Top of Given records

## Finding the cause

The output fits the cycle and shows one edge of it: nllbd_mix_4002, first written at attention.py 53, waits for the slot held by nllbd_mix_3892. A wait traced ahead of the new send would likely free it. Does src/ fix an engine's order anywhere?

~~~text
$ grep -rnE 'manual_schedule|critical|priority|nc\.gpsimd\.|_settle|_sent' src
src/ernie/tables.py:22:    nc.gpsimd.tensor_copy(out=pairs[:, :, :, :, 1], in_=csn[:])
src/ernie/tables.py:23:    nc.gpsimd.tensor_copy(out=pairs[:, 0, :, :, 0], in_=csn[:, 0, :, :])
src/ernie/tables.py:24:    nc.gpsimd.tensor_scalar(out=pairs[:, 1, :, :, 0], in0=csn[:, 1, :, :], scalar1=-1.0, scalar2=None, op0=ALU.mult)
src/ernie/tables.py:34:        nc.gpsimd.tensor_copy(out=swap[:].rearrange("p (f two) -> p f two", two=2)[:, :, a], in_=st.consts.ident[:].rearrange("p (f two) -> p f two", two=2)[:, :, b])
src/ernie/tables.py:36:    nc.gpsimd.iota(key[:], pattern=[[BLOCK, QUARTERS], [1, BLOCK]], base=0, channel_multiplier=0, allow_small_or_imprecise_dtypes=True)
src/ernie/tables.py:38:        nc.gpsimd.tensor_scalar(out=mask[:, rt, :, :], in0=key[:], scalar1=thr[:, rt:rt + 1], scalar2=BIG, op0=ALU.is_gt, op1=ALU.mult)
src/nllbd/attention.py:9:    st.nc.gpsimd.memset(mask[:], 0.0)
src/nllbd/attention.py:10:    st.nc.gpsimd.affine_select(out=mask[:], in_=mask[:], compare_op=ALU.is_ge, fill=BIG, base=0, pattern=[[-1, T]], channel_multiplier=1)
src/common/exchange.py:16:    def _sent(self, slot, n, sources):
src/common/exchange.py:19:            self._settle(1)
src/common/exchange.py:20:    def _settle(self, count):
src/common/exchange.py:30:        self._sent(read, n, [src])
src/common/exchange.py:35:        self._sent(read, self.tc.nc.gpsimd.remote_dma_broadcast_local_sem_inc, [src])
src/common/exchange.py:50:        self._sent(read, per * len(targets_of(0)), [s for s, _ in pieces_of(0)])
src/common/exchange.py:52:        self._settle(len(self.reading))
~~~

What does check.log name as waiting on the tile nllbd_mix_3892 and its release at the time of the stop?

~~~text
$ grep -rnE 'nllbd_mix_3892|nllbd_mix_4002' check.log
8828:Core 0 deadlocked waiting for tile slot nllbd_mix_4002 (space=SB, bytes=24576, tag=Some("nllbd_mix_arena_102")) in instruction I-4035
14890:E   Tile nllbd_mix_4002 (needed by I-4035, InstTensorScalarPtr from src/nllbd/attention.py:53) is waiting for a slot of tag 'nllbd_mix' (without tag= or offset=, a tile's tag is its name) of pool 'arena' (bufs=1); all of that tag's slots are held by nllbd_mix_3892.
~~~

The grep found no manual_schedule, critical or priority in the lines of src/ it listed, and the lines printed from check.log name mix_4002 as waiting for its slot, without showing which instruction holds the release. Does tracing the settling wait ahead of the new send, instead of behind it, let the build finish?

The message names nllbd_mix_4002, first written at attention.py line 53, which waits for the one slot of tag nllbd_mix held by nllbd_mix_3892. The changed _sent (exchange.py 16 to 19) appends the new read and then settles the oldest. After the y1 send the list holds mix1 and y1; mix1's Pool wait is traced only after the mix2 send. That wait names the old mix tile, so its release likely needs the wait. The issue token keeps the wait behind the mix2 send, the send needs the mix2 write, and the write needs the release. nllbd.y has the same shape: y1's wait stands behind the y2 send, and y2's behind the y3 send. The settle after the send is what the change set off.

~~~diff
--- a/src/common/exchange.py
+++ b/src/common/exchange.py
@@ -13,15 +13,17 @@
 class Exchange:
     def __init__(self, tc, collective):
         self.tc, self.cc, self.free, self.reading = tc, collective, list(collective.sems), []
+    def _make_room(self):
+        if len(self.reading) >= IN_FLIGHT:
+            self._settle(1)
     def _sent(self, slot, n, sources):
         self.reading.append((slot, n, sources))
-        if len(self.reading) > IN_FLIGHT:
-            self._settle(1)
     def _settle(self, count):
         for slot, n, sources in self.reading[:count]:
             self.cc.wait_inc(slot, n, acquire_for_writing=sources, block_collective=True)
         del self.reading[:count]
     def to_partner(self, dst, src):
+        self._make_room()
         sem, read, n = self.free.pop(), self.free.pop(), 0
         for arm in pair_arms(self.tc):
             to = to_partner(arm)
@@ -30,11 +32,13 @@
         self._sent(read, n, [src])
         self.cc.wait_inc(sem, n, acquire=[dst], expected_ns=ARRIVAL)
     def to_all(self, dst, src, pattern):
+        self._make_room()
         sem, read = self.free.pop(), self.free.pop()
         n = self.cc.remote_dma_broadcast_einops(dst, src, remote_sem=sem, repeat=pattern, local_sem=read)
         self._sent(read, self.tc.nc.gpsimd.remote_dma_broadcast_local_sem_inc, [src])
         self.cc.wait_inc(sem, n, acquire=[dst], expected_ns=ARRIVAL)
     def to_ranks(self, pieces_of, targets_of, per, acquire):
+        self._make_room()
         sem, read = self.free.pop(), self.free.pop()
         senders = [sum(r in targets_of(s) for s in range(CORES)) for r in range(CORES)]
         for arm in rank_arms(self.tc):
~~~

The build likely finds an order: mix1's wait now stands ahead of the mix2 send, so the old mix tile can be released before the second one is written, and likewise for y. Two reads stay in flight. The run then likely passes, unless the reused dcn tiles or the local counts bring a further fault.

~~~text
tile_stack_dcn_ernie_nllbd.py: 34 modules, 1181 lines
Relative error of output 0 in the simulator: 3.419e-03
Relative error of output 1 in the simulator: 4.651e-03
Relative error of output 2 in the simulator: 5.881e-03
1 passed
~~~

Bottom of Given records

Your instructions -
Wherever the string "without" appears in the records above, copy the line it sits in.

Answer to the exercise -
14890:E   Tile nllbd_mix_4002 (needed by I-4035, InstTensorScalarPtr from src/nllbd/attention.py:53) is waiting for a slot of tag 'nllbd_mix' (without tag= or offset=, a tile's tag is its name) of pool 'arena' (bufs=1); all of that tag's slots are held by nllbd_mix_3892.
The grep found no manual_schedule, critical or priority in the lines of src/ it listed, and the lines printed from check.log name mix_4002 as waiting for its slot, without showing which instruction holds the release. Does tracing the settling wait ahead of the new send, instead of behind it, let the build finish?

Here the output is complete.